- [WHAT TO DO]: From the records below, copy each line in which the string "rearrange" occurs.

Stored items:
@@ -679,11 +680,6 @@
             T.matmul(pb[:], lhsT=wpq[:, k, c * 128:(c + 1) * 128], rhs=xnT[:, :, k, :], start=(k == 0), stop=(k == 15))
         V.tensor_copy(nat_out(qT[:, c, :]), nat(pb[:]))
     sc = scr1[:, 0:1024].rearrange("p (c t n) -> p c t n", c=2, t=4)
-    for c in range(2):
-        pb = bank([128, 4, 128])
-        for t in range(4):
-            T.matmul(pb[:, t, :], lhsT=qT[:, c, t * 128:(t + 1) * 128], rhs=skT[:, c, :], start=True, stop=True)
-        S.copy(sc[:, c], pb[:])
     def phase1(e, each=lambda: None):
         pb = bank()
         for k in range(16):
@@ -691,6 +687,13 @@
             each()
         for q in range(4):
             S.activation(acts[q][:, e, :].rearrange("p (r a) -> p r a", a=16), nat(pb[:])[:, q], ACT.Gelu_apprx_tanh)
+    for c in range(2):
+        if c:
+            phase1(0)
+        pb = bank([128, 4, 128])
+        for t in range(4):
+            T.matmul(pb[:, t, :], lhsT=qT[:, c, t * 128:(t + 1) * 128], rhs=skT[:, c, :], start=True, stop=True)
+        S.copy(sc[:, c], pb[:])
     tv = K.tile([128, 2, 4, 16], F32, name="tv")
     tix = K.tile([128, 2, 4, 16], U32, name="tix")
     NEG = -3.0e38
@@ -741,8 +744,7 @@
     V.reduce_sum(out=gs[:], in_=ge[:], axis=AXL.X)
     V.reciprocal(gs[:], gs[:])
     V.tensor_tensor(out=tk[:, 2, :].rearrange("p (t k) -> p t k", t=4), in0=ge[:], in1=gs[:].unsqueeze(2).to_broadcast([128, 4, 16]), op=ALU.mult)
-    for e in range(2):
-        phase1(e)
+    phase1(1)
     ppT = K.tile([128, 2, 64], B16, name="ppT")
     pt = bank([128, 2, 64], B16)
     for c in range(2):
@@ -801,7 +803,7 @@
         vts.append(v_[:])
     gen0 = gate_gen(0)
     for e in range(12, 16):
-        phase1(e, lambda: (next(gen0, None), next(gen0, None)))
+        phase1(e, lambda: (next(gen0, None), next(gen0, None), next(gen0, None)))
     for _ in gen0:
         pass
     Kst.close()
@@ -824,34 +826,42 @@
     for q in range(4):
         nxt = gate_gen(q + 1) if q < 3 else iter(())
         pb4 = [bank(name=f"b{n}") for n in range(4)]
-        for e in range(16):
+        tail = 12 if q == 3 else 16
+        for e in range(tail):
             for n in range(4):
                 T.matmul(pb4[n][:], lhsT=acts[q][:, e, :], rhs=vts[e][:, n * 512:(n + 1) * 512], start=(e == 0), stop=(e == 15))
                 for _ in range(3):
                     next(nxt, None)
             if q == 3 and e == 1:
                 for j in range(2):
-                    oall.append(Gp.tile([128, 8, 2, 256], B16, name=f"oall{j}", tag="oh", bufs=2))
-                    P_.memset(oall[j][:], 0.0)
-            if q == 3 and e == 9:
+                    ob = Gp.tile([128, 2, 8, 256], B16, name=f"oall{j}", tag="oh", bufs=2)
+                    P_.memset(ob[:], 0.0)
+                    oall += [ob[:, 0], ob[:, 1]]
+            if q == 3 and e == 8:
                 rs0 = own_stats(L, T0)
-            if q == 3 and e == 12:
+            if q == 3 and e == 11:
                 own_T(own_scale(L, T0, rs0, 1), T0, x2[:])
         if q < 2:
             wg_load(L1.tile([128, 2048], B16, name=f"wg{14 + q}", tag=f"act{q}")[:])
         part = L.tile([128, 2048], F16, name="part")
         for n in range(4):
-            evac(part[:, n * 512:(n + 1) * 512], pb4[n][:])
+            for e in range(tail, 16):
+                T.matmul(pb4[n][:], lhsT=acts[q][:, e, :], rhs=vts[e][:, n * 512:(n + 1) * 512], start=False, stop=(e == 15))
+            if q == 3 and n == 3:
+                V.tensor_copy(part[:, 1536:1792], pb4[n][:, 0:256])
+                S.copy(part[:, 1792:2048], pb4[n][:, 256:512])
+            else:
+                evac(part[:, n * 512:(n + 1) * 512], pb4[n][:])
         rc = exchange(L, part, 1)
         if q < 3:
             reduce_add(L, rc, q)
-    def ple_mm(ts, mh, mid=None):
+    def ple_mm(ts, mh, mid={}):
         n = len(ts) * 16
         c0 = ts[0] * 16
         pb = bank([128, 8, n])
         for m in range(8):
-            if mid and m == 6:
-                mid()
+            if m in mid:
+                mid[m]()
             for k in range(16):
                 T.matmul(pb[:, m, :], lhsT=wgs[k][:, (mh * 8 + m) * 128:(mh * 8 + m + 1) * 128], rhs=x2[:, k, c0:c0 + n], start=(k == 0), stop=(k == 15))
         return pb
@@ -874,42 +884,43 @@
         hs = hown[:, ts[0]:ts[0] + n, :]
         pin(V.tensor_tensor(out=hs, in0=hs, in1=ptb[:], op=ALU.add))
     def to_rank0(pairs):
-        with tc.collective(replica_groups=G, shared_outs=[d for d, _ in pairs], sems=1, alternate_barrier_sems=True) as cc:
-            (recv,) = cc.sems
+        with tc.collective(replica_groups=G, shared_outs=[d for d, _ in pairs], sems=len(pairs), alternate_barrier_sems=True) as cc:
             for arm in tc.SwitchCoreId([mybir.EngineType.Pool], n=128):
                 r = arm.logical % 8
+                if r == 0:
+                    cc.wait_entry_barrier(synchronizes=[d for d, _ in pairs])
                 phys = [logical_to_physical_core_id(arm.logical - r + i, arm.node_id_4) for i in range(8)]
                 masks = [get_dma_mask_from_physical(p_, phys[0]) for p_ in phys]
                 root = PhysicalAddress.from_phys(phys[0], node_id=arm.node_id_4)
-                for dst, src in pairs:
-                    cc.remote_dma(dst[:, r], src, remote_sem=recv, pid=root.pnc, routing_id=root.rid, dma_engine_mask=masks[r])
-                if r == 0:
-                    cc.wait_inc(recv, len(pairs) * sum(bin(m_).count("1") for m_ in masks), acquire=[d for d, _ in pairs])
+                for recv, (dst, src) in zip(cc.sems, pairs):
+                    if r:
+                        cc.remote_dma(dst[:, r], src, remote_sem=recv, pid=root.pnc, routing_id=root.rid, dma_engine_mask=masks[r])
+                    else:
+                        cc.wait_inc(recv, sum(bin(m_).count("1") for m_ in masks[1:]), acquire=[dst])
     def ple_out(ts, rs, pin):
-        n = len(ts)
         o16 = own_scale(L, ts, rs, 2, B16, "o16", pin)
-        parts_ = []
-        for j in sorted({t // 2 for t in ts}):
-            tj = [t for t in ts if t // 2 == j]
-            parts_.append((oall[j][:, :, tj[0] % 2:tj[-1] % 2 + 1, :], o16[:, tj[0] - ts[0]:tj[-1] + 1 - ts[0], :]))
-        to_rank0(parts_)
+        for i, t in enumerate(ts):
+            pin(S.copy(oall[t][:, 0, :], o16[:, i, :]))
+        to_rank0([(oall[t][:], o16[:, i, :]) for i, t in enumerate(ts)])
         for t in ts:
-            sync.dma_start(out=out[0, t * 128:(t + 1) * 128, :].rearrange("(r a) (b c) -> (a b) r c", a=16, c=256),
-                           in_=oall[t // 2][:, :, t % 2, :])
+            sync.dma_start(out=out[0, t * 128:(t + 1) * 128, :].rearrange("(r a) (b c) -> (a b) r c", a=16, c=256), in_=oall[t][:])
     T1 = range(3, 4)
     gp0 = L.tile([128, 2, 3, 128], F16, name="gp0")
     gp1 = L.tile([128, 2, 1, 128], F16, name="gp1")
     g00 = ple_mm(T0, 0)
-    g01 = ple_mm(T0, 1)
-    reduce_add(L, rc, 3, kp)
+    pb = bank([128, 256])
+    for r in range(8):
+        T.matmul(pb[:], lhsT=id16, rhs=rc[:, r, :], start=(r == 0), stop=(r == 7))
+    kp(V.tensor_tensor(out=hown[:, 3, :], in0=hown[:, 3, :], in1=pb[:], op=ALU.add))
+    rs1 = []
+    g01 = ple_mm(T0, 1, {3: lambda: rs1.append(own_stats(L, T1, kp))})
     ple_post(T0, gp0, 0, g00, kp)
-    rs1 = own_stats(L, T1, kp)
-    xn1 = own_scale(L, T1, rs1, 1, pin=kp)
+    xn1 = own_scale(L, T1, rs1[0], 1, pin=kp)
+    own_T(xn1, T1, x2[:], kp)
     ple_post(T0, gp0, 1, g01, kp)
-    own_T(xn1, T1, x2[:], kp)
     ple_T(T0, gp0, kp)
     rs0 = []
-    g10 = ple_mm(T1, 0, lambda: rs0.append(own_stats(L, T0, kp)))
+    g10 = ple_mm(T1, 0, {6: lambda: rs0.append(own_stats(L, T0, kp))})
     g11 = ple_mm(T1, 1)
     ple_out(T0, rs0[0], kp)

- [WORKED SOLUTION]:
     sc = scr1[:, 0:1024].rearrange("p (c t n) -> p c t n", c=2, t=4)
             S.activation(acts[q][:, e, :].rearrange("p (r a) -> p r a", a=16), nat(pb[:])[:, q], ACT.Gelu_apprx_tanh)
     V.tensor_tensor(out=tk[:, 2, :].rearrange("p (t k) -> p t k", t=4), in0=ge[:], in1=gs[:].unsqueeze(2).to_broadcast([128, 4, 16]), op=ALU.mult)
-            sync.dma_start(out=out[0, t * 128:(t + 1) * 128, :].rearrange("(r a) (b c) -> (a b) r c", a=16, c=256),
+            sync.dma_start(out=out[0, t * 128:(t + 1) * 128, :].rearrange("(r a) (b c) -> (a b) r c", a=16, c=256), in_=oall[t][:])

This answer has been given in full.